[DATA FOR THIS TASK Boundary: Start]
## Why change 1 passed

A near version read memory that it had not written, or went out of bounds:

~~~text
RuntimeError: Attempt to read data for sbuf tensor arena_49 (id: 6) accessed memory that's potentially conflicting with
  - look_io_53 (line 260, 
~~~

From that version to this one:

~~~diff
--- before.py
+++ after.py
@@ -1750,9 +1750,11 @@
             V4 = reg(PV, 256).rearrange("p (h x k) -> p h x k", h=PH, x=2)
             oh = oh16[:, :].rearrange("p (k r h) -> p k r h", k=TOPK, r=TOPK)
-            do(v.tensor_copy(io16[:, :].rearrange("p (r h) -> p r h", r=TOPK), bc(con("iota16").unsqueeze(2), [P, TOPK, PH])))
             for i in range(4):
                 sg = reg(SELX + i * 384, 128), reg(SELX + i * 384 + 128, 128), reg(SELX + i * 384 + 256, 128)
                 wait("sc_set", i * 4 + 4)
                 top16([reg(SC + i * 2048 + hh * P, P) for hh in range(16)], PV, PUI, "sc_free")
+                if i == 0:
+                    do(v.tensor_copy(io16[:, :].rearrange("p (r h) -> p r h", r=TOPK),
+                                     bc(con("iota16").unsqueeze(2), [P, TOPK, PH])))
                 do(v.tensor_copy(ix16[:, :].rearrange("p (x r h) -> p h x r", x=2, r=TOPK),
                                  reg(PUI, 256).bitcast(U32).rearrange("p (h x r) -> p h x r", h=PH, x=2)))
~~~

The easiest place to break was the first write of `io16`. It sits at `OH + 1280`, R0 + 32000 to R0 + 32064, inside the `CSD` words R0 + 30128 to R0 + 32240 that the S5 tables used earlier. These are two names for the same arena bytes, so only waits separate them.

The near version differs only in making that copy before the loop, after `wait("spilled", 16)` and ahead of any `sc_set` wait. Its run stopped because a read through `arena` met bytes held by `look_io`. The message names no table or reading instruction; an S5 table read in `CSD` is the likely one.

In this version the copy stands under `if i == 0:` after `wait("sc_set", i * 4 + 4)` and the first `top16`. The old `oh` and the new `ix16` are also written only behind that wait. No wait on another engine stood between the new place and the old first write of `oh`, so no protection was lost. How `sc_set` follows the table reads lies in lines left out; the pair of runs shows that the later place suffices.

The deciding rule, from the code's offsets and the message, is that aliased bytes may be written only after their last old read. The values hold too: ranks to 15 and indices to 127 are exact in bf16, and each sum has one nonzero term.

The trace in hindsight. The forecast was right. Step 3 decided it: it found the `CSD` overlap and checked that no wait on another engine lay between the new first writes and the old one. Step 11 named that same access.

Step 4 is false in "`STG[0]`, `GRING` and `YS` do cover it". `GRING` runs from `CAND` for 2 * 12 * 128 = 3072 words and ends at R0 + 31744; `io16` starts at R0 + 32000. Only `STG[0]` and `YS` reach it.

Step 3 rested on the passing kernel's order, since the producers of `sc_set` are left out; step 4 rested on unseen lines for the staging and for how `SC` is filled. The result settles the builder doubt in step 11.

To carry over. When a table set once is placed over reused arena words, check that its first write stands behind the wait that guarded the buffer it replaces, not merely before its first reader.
[DATA FOR THIS TASK Boundary: End]
REQUIREMENT: Type the records again in full, matching them exactly.

SOLUTION FOR THIS PROBLEM:
## Why change 1 passed

A near version read memory that it had not written, or went out of bounds:

~~~text
RuntimeError: Attempt to read data for sbuf tensor arena_49 (id: 6) accessed memory that's potentially conflicting with
  - look_io_53 (line 260, 
~~~

From that version to this one:

~~~diff
--- before.py
+++ after.py
@@ -1750,9 +1750,11 @@
             V4 = reg(PV, 256).rearrange("p (h x k) -> p h x k", h=PH, x=2)
             oh = oh16[:, :].rearrange("p (k r h) -> p k r h", k=TOPK, r=TOPK)
-            do(v.tensor_copy(io16[:, :].rearrange("p (r h) -> p r h", r=TOPK), bc(con("iota16").unsqueeze(2), [P, TOPK, PH])))
             for i in range(4):
                 sg = reg(SELX + i * 384, 128), reg(SELX + i * 384 + 128, 128), reg(SELX + i * 384 + 256, 128)
                 wait("sc_set", i * 4 + 4)
                 top16([reg(SC + i * 2048 + hh * P, P) for hh in range(16)], PV, PUI, "sc_free")
+                if i == 0:
+                    do(v.tensor_copy(io16[:, :].rearrange("p (r h) -> p r h", r=TOPK),
+                                     bc(con("iota16").unsqueeze(2), [P, TOPK, PH])))
                 do(v.tensor_copy(ix16[:, :].rearrange("p (x r h) -> p h x r", x=2, r=TOPK),
                                  reg(PUI, 256).bitcast(U32).rearrange("p (h x r) -> p h x r", h=PH, x=2)))
~~~

The easiest place to break was the first write of `io16`. It sits at `OH + 1280`, R0 + 32000 to R0 + 32064, inside the `CSD` words R0 + 30128 to R0 + 32240 that the S5 tables used earlier. These are two names for the same arena bytes, so only waits separate them.

The near version differs only in making that copy before the loop, after `wait("spilled", 16)` and ahead of any `sc_set` wait. Its run stopped because a read through `arena` met bytes held by `look_io`. The message names no table or reading instruction; an S5 table read in `CSD` is the likely one.

In this version the copy stands under `if i == 0:` after `wait("sc_set", i * 4 + 4)` and the first `top16`. The old `oh` and the new `ix16` are also written only behind that wait. No wait on another engine stood between the new place and the old first write of `oh`, so no protection was lost. How `sc_set` follows the table reads lies in lines left out; the pair of runs shows that the later place suffices.

The deciding rule, from the code's offsets and the message, is that aliased bytes may be written only after their last old read. The values hold too: ranks to 15 and indices to 127 are exact in bf16, and each sum has one nonzero term.

The trace in hindsight. The forecast was right. Step 3 decided it: it found the `CSD` overlap and checked that no wait on another engine lay between the new first writes and the old one. Step 11 named that same access.

Step 4 is false in "`STG[0]`, `GRING` and `YS` do cover it". `GRING` runs from `CAND` for 2 * 12 * 128 = 3072 words and ends at R0 + 31744; `io16` starts at R0 + 32000. Only `STG[0]` and `YS` reach it.

Step 3 rested on the passing kernel's order, since the producers of `sc_set` are left out; step 4 rested on unseen lines for the staging and for how `SC` is filled. The result settles the builder doubt in step 11.

To carry over. When a table set once is placed over reused arena words, check that its first write stands behind the wait that guarded the buffer it replaces, not merely before its first reader.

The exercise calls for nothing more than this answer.